Data records: Begin
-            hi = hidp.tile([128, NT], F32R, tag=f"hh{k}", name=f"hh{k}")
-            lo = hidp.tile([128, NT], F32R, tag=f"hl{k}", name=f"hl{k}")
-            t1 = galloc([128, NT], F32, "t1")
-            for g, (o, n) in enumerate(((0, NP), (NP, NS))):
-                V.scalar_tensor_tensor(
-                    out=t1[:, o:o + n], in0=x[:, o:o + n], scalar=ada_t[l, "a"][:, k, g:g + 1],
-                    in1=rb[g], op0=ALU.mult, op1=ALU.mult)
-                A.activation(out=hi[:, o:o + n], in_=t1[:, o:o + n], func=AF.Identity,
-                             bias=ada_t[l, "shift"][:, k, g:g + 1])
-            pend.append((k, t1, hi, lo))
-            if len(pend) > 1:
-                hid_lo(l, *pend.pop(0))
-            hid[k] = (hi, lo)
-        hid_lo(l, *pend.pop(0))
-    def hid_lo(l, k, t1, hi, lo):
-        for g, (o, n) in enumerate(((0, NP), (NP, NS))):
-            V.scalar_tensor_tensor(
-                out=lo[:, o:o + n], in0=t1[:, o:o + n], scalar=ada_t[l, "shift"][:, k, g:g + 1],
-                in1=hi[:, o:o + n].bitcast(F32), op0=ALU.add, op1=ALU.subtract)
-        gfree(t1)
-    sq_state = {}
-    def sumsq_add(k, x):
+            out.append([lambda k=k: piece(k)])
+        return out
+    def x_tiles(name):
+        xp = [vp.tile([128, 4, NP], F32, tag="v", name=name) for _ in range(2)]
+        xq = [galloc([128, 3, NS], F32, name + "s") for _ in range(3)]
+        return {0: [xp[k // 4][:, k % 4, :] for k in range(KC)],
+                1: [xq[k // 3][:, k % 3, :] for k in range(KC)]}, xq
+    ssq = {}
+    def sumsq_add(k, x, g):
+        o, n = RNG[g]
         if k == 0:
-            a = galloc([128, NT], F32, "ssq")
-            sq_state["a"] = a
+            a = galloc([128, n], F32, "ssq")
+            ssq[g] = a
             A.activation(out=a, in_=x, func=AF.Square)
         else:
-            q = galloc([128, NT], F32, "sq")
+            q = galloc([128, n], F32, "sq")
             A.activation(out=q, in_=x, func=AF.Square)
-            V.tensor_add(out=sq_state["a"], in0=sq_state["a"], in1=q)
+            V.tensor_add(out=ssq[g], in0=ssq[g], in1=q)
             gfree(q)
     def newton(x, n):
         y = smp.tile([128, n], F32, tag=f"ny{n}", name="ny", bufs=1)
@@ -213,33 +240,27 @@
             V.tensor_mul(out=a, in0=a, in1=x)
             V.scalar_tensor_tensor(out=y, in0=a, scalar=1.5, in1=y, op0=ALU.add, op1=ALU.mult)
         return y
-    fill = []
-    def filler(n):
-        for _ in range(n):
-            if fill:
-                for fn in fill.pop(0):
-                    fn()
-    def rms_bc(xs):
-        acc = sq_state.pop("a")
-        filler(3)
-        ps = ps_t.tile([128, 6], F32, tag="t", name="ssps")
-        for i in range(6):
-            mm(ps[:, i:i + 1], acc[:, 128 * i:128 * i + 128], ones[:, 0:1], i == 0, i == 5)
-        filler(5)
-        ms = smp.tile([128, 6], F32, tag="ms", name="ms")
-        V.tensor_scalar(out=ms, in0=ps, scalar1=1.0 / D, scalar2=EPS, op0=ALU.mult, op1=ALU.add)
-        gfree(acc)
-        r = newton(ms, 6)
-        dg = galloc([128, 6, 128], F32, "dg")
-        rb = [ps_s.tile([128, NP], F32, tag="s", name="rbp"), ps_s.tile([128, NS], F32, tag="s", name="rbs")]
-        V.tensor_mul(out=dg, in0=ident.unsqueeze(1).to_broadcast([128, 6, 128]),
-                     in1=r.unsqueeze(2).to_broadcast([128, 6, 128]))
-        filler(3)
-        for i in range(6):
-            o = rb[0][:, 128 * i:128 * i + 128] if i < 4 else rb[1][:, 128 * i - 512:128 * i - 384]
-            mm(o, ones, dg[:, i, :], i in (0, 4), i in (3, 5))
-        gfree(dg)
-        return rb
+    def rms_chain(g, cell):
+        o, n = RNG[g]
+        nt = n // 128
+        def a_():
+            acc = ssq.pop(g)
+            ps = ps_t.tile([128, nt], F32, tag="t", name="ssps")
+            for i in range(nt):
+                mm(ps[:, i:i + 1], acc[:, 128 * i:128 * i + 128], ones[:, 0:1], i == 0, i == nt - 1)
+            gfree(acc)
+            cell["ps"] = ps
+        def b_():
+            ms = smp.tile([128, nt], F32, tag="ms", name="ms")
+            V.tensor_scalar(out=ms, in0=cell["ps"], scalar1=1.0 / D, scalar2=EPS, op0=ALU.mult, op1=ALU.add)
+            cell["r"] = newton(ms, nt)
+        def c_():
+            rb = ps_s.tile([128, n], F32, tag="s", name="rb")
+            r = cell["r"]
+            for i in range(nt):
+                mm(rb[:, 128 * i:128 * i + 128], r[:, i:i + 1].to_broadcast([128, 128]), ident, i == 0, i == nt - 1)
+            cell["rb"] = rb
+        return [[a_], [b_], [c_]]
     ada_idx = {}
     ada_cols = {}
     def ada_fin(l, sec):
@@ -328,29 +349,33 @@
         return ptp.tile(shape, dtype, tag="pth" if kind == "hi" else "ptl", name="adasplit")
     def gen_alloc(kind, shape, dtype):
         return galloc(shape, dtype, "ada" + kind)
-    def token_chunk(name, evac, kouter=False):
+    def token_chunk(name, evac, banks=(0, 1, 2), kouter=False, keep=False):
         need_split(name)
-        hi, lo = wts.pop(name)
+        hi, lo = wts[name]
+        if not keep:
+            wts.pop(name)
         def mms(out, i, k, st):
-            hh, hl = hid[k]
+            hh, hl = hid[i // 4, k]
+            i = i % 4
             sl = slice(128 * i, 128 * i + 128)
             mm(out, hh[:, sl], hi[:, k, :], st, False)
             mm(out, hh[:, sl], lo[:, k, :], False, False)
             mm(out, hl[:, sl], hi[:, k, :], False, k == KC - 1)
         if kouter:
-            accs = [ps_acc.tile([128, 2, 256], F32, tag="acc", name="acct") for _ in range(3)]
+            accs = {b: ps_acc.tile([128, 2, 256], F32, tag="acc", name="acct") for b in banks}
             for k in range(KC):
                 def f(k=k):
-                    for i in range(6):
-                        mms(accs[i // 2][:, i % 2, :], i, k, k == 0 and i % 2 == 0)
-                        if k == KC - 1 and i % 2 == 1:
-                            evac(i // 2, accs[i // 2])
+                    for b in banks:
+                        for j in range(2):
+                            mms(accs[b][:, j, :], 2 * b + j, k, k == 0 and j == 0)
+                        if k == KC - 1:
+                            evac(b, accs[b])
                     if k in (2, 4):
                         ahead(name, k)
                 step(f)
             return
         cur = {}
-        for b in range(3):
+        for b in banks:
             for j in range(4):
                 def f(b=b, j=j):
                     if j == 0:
Data records: End
Data records: Begin
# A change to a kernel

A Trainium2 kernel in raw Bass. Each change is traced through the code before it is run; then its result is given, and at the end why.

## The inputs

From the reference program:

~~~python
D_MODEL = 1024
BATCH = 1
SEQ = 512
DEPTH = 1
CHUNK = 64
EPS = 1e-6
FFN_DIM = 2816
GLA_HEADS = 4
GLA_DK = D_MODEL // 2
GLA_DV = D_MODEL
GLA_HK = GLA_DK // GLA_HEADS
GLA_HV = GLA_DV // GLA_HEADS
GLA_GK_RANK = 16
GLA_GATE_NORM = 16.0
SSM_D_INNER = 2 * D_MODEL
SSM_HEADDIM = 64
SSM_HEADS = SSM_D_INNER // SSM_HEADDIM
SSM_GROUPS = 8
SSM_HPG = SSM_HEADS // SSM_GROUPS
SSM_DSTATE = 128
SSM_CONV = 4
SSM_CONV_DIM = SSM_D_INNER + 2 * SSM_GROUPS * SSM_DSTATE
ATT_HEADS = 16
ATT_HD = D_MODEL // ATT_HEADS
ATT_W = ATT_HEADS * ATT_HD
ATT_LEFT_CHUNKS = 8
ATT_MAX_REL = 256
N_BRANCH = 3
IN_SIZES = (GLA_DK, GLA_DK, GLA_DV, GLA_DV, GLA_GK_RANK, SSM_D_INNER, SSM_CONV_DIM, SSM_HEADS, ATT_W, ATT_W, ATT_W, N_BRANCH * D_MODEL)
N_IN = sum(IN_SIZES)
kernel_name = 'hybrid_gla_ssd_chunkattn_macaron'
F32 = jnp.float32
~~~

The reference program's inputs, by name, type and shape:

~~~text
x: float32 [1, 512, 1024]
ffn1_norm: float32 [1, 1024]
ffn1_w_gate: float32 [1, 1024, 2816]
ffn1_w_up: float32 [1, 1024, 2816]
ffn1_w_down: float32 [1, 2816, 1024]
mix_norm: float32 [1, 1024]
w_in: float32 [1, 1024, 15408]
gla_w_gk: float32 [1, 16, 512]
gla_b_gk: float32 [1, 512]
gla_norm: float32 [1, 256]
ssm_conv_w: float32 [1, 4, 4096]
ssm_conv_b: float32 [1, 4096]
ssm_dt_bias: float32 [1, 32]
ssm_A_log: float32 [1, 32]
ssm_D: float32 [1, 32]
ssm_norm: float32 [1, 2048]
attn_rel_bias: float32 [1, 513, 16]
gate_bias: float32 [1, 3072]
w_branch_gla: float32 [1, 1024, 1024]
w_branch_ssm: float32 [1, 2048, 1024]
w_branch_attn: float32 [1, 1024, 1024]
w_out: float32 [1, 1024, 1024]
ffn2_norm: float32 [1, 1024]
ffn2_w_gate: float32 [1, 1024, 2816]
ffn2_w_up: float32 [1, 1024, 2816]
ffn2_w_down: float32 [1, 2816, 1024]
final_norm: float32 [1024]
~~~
Data records: End
Filter the records for lines holding the string "banks". Copy each one.

→ Written reply
+    def token_chunk(name, evac, banks=(0, 1, 2), kouter=False, keep=False):
+            accs = {b: ps_acc.tile([128, 2, 256], F32, tag="acc", name="acct") for b in banks}
+                    for b in banks:
+        for b in banks:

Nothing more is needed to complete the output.